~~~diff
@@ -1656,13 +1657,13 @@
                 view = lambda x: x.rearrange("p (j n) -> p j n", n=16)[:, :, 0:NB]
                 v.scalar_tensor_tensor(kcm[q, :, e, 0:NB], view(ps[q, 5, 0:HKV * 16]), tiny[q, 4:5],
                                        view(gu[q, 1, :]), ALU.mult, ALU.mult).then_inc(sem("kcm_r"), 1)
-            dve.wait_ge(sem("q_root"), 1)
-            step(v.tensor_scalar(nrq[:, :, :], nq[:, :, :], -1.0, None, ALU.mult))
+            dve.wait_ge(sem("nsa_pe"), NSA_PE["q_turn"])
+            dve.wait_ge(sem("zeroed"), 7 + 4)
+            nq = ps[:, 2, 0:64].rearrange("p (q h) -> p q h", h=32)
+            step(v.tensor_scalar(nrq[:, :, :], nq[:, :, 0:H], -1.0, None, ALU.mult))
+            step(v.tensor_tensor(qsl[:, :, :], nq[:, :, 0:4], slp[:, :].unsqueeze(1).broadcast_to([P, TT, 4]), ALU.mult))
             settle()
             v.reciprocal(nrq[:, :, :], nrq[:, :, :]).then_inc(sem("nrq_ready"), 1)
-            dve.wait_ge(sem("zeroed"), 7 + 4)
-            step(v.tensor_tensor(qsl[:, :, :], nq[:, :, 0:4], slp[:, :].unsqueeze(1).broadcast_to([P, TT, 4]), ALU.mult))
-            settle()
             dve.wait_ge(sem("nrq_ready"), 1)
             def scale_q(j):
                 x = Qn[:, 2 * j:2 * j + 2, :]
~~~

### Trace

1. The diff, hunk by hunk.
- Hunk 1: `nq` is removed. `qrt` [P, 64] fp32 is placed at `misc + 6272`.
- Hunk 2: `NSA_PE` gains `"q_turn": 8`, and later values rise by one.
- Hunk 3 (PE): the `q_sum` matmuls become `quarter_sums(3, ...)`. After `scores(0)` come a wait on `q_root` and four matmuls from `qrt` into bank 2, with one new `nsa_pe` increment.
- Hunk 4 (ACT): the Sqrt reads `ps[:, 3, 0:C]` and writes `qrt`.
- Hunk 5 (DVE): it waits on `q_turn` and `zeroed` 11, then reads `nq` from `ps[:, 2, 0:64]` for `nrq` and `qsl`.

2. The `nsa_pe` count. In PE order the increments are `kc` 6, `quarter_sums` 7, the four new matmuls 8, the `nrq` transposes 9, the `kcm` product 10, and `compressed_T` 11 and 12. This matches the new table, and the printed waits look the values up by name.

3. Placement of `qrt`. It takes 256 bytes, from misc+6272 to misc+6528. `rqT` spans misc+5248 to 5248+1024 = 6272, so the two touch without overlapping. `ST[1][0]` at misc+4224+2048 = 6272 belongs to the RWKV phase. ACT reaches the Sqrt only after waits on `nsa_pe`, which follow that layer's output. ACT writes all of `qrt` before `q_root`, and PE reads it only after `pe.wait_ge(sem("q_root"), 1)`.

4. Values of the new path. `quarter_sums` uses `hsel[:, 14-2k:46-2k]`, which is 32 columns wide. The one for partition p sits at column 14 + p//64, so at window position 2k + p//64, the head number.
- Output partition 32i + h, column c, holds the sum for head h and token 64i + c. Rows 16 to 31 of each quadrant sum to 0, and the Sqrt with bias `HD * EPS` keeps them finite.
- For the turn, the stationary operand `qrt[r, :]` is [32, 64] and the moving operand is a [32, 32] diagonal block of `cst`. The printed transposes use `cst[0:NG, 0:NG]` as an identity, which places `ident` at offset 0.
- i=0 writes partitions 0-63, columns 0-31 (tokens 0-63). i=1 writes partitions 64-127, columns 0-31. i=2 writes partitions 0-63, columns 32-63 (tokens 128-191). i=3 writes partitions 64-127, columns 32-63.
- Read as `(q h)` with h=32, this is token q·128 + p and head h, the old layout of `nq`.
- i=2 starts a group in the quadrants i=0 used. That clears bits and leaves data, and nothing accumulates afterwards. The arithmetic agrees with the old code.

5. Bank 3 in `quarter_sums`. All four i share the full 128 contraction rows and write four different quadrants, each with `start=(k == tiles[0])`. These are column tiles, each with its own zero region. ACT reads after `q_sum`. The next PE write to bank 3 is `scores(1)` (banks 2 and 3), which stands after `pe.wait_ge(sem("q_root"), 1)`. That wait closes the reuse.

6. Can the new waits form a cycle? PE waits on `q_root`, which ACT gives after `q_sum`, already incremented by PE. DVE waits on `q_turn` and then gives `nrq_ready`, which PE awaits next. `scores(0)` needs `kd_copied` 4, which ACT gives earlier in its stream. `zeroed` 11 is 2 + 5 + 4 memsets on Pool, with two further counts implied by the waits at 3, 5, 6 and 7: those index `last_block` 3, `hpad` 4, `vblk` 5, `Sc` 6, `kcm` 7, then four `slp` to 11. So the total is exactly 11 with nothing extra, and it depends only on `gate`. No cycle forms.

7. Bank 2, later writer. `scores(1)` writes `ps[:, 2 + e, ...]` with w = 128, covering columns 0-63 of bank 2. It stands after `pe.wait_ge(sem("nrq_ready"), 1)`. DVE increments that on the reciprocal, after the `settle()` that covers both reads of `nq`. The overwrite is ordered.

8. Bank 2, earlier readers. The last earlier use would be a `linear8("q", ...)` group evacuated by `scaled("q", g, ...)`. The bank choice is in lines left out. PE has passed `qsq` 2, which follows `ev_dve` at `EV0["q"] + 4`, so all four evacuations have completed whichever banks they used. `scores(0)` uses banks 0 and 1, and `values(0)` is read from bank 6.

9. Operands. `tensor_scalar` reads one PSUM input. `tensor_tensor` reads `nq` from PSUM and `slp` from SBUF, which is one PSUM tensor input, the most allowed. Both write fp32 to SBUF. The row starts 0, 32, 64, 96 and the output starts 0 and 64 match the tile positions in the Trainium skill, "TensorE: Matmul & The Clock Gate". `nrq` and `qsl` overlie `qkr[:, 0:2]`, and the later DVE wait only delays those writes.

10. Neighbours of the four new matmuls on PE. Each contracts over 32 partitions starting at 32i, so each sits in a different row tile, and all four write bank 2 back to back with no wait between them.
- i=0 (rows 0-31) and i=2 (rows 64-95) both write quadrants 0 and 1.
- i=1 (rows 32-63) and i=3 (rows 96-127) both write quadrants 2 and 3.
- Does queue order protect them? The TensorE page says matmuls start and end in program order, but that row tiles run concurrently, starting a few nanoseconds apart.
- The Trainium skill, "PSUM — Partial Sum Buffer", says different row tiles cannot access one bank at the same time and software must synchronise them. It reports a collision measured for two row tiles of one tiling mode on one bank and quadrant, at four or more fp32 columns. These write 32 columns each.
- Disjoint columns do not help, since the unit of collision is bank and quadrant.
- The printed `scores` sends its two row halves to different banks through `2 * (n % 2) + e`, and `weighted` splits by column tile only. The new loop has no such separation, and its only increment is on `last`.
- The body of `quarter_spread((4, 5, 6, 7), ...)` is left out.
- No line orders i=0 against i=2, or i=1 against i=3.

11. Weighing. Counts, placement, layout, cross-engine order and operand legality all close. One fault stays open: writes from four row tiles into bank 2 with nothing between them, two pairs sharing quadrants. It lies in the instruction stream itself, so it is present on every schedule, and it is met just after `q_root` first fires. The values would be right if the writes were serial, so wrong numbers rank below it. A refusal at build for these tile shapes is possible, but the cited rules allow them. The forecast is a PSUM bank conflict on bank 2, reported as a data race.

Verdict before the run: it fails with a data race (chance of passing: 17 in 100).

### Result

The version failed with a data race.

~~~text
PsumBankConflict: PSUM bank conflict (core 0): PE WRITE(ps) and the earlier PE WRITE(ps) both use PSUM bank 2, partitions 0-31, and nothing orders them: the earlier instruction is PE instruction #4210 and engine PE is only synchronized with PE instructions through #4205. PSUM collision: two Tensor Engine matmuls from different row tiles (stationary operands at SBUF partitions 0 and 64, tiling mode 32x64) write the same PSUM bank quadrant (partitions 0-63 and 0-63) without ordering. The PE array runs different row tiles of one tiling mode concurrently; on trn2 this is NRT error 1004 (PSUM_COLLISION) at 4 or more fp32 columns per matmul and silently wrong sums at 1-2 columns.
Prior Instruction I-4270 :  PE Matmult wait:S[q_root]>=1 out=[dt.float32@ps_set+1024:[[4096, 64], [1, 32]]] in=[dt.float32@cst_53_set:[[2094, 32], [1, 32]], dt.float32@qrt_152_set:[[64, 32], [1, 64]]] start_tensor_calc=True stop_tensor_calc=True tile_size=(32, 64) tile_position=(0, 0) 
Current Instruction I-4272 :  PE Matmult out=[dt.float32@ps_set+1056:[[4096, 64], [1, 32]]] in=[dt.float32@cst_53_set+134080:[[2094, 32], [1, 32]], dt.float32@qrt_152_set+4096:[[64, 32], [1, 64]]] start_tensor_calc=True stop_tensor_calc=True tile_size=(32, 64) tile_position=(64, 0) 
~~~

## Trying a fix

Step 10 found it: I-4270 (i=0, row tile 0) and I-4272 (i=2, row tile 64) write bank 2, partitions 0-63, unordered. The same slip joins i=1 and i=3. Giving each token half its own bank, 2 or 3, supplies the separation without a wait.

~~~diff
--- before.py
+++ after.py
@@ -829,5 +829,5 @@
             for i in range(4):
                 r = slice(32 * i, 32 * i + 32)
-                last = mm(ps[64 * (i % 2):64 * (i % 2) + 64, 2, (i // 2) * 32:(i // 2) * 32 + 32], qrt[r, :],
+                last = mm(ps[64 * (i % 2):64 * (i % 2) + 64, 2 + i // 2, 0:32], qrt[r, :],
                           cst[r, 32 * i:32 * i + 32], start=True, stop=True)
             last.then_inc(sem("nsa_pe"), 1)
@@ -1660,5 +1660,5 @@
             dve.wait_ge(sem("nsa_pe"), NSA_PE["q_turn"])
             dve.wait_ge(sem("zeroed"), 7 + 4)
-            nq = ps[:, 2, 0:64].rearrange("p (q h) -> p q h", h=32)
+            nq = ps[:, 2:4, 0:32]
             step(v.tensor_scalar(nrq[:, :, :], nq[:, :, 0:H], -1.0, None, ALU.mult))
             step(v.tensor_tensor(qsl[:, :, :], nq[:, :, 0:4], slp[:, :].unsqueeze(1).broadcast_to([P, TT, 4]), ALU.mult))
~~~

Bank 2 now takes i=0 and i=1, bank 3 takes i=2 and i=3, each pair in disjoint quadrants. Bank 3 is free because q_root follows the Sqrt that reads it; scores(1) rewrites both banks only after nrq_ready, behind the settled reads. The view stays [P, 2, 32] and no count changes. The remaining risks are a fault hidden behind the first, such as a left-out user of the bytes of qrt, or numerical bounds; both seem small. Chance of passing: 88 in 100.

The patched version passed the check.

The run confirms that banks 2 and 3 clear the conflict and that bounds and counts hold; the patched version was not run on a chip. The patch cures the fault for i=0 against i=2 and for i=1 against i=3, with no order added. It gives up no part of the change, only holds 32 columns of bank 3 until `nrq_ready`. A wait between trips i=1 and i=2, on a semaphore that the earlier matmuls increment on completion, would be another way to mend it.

***

Of the entries listed above, reproduce only the lines starting at the line containing "- Disjoint columns" and ending at the line containing "- The body of". Include both, exactly as they stand.

→ OUTPUT BELOW
- Disjoint columns do not help, since the unit of collision is bank and quadrant.
- The printed `scores` sends its two row halves to different banks through `2 * (n % 2) + e`, and `weighted` splits by column tile only. The new loop has no such separation, and its only increment is on `last`.
- The body of `quarter_spread((4, 5, 6, 7), ...)` is left out.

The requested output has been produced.